Task |
Nothing but the lines from the one containing "0, so rounds" through the one containing "Prior Instruction I-13282", both included, should be given again, each exactly as written below.

Source data:
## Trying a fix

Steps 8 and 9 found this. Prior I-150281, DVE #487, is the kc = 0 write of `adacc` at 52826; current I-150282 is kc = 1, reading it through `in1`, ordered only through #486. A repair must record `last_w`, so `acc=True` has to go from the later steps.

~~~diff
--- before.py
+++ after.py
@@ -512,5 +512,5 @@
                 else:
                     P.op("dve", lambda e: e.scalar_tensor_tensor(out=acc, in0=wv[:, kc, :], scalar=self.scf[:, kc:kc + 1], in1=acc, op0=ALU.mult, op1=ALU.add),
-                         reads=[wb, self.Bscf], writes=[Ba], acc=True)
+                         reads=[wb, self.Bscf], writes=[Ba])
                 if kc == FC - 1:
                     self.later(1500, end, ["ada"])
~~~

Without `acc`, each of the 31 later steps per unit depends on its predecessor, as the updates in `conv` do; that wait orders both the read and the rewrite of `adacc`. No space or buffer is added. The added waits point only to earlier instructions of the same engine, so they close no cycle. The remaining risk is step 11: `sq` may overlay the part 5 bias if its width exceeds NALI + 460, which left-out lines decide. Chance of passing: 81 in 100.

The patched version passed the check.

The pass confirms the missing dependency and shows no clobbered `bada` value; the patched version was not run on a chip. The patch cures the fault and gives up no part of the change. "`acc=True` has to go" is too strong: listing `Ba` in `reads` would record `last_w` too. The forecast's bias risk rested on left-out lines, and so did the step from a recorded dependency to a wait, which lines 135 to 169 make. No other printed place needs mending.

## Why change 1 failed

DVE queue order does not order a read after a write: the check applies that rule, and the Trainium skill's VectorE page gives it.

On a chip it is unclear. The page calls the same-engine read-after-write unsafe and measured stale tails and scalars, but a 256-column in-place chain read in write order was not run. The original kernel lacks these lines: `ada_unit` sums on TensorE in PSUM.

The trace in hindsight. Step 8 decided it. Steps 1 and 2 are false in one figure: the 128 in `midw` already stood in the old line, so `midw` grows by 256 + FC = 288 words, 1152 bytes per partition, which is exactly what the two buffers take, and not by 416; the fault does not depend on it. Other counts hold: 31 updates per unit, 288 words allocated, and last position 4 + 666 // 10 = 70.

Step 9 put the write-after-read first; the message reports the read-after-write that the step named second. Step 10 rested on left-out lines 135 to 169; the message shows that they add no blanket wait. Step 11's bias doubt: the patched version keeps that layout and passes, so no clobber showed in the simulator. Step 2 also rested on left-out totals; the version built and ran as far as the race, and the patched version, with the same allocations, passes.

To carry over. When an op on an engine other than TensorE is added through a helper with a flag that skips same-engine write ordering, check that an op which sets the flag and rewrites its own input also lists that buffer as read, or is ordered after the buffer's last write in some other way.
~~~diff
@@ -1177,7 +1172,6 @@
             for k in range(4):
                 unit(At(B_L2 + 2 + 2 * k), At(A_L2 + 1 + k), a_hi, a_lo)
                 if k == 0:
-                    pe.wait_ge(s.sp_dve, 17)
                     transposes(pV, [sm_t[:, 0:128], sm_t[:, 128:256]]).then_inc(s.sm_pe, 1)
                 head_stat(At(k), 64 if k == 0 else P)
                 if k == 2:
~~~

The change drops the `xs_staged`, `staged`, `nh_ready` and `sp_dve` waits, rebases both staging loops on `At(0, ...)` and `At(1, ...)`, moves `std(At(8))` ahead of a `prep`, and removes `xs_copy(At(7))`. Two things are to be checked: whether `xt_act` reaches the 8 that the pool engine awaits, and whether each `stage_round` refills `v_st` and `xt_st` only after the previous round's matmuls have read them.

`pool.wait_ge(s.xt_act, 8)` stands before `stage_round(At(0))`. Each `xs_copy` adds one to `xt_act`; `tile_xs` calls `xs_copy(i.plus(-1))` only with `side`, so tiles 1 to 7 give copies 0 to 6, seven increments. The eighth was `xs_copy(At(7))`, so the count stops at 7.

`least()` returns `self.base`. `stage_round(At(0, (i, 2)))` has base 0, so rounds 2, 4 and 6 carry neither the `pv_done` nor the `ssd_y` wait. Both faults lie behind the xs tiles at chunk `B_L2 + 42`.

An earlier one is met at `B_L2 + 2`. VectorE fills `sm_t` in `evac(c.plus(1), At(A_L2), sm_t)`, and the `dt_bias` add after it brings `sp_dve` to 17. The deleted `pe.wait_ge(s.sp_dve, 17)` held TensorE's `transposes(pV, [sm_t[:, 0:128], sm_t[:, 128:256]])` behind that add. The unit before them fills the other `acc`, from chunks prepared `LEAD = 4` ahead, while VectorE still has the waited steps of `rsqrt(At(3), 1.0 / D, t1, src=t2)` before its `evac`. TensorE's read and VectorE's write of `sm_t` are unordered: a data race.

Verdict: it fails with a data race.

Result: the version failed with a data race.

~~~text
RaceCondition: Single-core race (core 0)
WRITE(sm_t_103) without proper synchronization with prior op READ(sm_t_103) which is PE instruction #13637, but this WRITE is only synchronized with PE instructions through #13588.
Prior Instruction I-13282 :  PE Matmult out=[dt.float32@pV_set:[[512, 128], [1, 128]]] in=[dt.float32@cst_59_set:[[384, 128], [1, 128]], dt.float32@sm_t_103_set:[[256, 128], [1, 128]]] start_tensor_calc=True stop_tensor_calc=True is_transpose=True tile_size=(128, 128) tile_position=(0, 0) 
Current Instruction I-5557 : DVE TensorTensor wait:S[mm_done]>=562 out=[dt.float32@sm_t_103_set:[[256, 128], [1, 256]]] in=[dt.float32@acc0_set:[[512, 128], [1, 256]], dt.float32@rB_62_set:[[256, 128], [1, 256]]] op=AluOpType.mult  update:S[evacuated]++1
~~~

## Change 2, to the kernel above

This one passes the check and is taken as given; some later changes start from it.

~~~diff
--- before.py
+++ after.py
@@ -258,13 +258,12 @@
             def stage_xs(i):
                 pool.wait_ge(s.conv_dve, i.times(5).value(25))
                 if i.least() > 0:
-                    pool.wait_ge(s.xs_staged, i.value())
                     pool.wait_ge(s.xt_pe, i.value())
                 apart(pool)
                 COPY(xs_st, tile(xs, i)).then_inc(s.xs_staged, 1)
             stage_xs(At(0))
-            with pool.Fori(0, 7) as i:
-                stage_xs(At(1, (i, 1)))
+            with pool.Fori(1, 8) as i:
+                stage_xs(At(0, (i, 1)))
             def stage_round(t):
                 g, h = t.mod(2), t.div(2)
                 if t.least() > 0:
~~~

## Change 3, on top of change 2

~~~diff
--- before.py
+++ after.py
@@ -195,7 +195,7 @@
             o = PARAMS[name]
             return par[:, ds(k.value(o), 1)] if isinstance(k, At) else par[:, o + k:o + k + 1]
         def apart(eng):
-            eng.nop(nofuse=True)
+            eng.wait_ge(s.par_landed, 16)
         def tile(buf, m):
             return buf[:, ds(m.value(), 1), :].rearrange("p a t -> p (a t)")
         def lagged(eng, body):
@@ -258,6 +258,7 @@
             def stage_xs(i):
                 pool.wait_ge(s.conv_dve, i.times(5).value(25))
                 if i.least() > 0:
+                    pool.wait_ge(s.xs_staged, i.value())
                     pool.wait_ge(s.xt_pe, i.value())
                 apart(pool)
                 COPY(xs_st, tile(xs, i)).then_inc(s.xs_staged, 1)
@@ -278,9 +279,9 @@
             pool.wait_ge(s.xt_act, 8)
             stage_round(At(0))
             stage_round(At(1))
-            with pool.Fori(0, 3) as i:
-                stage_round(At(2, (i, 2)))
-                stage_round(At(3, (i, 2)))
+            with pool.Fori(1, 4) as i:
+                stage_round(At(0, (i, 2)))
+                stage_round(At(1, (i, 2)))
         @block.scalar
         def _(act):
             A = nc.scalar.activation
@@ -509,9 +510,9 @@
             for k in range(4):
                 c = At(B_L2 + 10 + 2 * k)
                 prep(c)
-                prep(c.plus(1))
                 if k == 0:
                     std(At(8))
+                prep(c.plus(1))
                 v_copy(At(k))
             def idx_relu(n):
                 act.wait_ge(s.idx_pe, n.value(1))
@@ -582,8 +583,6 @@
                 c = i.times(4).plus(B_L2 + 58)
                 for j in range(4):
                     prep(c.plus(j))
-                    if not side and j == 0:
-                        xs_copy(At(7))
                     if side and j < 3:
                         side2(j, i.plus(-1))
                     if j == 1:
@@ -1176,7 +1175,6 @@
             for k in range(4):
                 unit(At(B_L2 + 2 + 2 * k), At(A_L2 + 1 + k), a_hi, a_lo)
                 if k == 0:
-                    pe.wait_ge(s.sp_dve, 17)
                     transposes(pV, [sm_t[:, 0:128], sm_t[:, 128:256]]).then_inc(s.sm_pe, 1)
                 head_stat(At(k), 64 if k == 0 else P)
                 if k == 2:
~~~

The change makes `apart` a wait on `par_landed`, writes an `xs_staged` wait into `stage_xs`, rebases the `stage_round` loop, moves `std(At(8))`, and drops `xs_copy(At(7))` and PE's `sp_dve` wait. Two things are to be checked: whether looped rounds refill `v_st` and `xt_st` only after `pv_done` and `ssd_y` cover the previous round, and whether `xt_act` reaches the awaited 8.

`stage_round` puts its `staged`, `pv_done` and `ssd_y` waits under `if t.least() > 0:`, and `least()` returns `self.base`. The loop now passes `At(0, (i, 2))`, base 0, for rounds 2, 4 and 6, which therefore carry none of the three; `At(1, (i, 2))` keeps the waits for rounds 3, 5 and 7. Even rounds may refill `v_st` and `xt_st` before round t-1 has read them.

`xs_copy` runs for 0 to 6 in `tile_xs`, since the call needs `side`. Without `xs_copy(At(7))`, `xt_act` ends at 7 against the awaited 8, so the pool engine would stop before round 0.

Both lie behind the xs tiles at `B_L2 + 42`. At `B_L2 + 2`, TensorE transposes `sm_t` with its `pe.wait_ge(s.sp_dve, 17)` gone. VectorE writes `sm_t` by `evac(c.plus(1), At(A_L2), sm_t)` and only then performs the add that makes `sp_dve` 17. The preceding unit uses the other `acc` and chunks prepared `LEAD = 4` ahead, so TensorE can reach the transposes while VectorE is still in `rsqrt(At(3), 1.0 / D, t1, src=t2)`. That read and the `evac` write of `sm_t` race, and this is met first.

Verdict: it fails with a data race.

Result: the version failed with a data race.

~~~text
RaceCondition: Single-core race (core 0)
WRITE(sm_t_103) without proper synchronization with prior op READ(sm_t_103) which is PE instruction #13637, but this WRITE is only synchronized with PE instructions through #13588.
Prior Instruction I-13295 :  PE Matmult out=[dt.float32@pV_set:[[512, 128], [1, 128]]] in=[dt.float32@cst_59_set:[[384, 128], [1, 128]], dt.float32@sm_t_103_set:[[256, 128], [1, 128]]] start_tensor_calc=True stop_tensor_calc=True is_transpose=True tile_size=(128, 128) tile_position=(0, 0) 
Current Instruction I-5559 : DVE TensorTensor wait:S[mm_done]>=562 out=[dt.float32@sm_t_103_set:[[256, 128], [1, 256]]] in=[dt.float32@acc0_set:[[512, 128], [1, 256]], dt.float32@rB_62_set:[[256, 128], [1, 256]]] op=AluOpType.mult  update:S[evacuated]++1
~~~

Result of this exercise |
`least()` returns `self.base`. `stage_round(At(0, (i, 2)))` has base 0, so rounds 2, 4 and 6 carry neither the `pv_done` nor the `ssd_y` wait. Both faults lie behind the xs tiles at chunk `B_L2 + 42`.

An earlier one is met at `B_L2 + 2`. VectorE fills `sm_t` in `evac(c.plus(1), At(A_L2), sm_t)`, and the `dt_bias` add after it brings `sp_dve` to 17. The deleted `pe.wait_ge(s.sp_dve, 17)` held TensorE's `transposes(pV, [sm_t[:, 0:128], sm_t[:, 128:256]])` behind that add. The unit before them fills the other `acc`, from chunks prepared `LEAD = 4` ahead, while VectorE still has the waited steps of `rsqrt(At(3), 1.0 / D, t1, src=t2)` before its `evac`. TensorE's read and VectorE's write of `sm_t` are unordered: a data race.

Verdict: it fails with a data race.

Result: the version failed with a data race.

~~~text
RaceCondition: Single-core race (core 0)
WRITE(sm_t_103) without proper synchronization with prior op READ(sm_t_103) which is PE instruction #13637, but this WRITE is only synchronized with PE instructions through #13588.
Prior Instruction I-13282 :  PE Matmult out=[dt.float32@pV_set:[[512, 128], [1, 128]]] in=[dt.float32@cst_59_set:[[384, 128], [1, 128]], dt.float32@sm_t_103_set:[[256, 128], [1, 128]]] start_tensor_calc=True stop_tensor_calc=True is_transpose=True tile_size=(128, 128) tile_position=(0, 0) 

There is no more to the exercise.